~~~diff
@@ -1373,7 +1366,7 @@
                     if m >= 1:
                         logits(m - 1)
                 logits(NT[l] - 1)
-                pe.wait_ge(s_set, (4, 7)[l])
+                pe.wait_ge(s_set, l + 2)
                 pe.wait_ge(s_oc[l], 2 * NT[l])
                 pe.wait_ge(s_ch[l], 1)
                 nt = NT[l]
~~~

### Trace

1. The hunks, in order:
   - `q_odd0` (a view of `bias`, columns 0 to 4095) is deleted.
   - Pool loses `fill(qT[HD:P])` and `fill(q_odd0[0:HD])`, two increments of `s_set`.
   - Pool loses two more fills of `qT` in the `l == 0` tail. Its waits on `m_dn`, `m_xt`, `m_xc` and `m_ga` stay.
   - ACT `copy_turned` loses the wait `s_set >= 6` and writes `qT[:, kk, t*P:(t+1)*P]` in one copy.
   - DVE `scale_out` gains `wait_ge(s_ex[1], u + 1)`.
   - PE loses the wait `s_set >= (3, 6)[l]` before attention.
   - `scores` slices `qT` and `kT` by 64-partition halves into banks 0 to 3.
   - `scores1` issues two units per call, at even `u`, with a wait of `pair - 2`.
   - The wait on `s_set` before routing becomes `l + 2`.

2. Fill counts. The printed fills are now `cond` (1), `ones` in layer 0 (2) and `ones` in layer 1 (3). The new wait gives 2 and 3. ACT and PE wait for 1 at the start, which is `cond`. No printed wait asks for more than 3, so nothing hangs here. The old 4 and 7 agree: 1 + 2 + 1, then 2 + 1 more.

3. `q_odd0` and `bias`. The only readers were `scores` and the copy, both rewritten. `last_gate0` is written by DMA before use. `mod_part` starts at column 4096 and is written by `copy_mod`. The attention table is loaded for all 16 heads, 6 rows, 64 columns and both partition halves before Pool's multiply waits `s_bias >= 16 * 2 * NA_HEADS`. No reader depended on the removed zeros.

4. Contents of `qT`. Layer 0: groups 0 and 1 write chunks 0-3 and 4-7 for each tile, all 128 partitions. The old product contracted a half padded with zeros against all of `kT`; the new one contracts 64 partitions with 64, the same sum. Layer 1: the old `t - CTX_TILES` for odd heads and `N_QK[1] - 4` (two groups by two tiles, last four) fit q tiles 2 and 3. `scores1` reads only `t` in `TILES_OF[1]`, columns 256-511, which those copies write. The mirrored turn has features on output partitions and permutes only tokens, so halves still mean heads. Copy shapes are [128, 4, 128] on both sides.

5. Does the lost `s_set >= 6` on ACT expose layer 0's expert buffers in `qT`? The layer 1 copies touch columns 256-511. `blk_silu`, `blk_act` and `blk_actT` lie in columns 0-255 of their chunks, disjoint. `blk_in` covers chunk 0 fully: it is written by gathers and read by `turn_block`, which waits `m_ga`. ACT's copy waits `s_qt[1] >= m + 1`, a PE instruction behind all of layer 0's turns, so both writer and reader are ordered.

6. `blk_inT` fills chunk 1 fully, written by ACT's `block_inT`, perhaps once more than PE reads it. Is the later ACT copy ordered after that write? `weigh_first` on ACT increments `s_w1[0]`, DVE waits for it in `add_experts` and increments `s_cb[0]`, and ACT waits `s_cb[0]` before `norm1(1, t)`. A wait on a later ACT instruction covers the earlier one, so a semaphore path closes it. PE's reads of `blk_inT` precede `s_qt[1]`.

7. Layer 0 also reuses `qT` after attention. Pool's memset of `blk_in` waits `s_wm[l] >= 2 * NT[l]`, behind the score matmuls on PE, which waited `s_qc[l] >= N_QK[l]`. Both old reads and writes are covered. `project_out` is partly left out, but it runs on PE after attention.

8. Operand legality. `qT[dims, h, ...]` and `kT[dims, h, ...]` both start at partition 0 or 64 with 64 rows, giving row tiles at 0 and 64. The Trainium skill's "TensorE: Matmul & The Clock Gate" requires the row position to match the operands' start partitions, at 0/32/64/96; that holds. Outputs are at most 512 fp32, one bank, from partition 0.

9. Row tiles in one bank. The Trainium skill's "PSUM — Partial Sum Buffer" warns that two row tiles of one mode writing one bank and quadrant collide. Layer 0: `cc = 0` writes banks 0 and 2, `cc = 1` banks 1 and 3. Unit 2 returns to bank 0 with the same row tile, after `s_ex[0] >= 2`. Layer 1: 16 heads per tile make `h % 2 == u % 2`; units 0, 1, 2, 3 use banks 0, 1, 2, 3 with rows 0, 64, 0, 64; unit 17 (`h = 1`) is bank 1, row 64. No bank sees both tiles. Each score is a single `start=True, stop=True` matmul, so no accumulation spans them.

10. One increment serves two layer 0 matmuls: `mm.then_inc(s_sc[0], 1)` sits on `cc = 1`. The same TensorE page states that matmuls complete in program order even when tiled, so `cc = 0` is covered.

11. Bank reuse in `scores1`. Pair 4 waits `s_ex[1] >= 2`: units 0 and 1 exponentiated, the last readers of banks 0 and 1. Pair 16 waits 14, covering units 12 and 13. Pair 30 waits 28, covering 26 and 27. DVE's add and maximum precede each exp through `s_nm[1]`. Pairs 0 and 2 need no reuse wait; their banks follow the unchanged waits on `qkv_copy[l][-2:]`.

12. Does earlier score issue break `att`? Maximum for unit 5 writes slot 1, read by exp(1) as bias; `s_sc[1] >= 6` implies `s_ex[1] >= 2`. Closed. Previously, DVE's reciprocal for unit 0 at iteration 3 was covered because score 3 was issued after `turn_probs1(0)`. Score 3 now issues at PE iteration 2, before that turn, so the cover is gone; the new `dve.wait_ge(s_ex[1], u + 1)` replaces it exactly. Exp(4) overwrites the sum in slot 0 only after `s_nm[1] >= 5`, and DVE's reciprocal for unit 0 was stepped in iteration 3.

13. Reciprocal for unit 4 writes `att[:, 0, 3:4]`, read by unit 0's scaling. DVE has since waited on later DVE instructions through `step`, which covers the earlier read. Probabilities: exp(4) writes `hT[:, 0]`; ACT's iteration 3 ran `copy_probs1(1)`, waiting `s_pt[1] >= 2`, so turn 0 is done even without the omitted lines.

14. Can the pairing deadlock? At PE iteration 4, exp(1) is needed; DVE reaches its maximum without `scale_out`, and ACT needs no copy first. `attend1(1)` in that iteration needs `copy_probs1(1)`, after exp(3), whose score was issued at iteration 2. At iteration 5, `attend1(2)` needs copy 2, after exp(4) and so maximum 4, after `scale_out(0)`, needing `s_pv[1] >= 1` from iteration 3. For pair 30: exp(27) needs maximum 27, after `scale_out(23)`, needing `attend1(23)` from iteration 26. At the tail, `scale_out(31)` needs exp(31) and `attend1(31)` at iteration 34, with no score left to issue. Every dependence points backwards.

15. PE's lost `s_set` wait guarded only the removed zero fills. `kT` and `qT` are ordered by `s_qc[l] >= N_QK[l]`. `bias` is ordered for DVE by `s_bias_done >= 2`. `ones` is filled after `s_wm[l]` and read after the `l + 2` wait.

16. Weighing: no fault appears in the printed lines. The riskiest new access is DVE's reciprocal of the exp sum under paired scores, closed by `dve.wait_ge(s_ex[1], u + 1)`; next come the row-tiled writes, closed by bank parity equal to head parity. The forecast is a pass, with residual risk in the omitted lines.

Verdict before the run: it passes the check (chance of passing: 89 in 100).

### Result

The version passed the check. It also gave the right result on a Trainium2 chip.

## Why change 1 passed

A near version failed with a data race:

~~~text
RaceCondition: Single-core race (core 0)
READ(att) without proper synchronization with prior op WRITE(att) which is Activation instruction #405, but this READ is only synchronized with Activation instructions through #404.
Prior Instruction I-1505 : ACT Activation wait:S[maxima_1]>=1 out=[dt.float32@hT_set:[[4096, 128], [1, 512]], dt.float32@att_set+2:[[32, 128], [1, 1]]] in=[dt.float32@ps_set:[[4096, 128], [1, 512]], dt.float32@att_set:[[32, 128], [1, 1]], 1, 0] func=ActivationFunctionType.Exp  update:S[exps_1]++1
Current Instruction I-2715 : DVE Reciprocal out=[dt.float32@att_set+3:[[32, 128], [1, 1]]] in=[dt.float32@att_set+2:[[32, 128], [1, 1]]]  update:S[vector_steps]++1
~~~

• • • • •

About this exercise: Go through the entries above, and wherever a line holds the word "tail", copy that line.

Written response:
   - Pool loses two more fills of `qT` in the `l == 0` tail. Its waits on `m_dn`, `m_xt`, `m_xc` and `m_ga` stay.
14. Can the pairing deadlock? At PE iteration 4, exp(1) is needed; DVE reaches its maximum without `scale_out`, and ACT needs no copy first. `attend1(1)` in that iteration needs `copy_probs1(1)`, after exp(3), whose score was issued at iteration 2. At iteration 5, `attend1(2)` needs copy 2, after exp(4) and so maximum 4, after `scale_out(0)`, needing `s_pv[1] >= 1` from iteration 3. For pair 30: exp(27) needs maximum 27, after `scale_out(23)`, needing `attend1(23)` from iteration 26. At the tail, `scale_out(31)` needs exp(31) and `attend1(31)` at iteration 34, with no score left to issue. Every dependence points backwards.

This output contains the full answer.